Exercise prompt
Starting at the line that has "# A change to a kernel" and stopping after the line that has "N_BRANCH = 2", reproduce the listing below exactly; omit everything else.

Exercise data
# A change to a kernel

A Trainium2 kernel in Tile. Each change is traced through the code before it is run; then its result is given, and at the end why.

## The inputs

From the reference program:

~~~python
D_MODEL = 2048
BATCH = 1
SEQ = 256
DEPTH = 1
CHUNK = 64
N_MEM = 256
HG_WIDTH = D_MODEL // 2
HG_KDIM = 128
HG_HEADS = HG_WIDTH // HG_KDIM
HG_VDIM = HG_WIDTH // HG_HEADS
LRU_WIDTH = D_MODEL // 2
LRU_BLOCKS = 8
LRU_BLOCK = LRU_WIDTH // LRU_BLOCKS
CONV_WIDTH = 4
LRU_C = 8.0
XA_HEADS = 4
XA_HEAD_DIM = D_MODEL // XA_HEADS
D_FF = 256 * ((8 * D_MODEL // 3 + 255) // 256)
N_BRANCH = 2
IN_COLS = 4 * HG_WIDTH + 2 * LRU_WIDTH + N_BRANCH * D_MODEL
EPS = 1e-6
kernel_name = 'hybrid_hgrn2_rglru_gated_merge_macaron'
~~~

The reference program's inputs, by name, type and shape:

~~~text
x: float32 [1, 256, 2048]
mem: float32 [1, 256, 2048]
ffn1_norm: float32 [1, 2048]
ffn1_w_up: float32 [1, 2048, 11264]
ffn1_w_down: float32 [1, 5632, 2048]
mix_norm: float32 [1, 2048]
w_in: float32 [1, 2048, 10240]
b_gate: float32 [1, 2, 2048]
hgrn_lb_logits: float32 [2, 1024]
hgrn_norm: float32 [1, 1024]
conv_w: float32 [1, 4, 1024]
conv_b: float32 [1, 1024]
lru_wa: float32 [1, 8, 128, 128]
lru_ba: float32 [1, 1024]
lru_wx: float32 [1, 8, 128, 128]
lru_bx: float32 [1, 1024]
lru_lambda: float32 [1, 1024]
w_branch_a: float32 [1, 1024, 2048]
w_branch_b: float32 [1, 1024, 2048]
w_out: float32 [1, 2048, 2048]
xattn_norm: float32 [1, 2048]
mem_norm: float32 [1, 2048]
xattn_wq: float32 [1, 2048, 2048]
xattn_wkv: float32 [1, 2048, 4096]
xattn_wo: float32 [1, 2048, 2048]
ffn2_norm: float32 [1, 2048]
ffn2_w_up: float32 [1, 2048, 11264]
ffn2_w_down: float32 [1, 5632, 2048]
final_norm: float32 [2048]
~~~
--
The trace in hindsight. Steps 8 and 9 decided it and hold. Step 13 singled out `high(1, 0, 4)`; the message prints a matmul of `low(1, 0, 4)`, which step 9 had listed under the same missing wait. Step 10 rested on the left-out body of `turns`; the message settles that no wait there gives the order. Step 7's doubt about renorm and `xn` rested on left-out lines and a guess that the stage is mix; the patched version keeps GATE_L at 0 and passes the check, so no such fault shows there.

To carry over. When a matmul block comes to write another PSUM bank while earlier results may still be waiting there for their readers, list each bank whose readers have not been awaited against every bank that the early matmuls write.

Answer section
# A change to a kernel

A Trainium2 kernel in Tile. Each change is traced through the code before it is run; then its result is given, and at the end why.

## The inputs

From the reference program:

~~~python
D_MODEL = 2048
BATCH = 1
SEQ = 256
DEPTH = 1
CHUNK = 64
N_MEM = 256
HG_WIDTH = D_MODEL // 2
HG_KDIM = 128
HG_HEADS = HG_WIDTH // HG_KDIM
HG_VDIM = HG_WIDTH // HG_HEADS
LRU_WIDTH = D_MODEL // 2
LRU_BLOCKS = 8
LRU_BLOCK = LRU_WIDTH // LRU_BLOCKS
CONV_WIDTH = 4
LRU_C = 8.0
XA_HEADS = 4
XA_HEAD_DIM = D_MODEL // XA_HEADS
D_FF = 256 * ((8 * D_MODEL // 3 + 255) // 256)
N_BRANCH = 2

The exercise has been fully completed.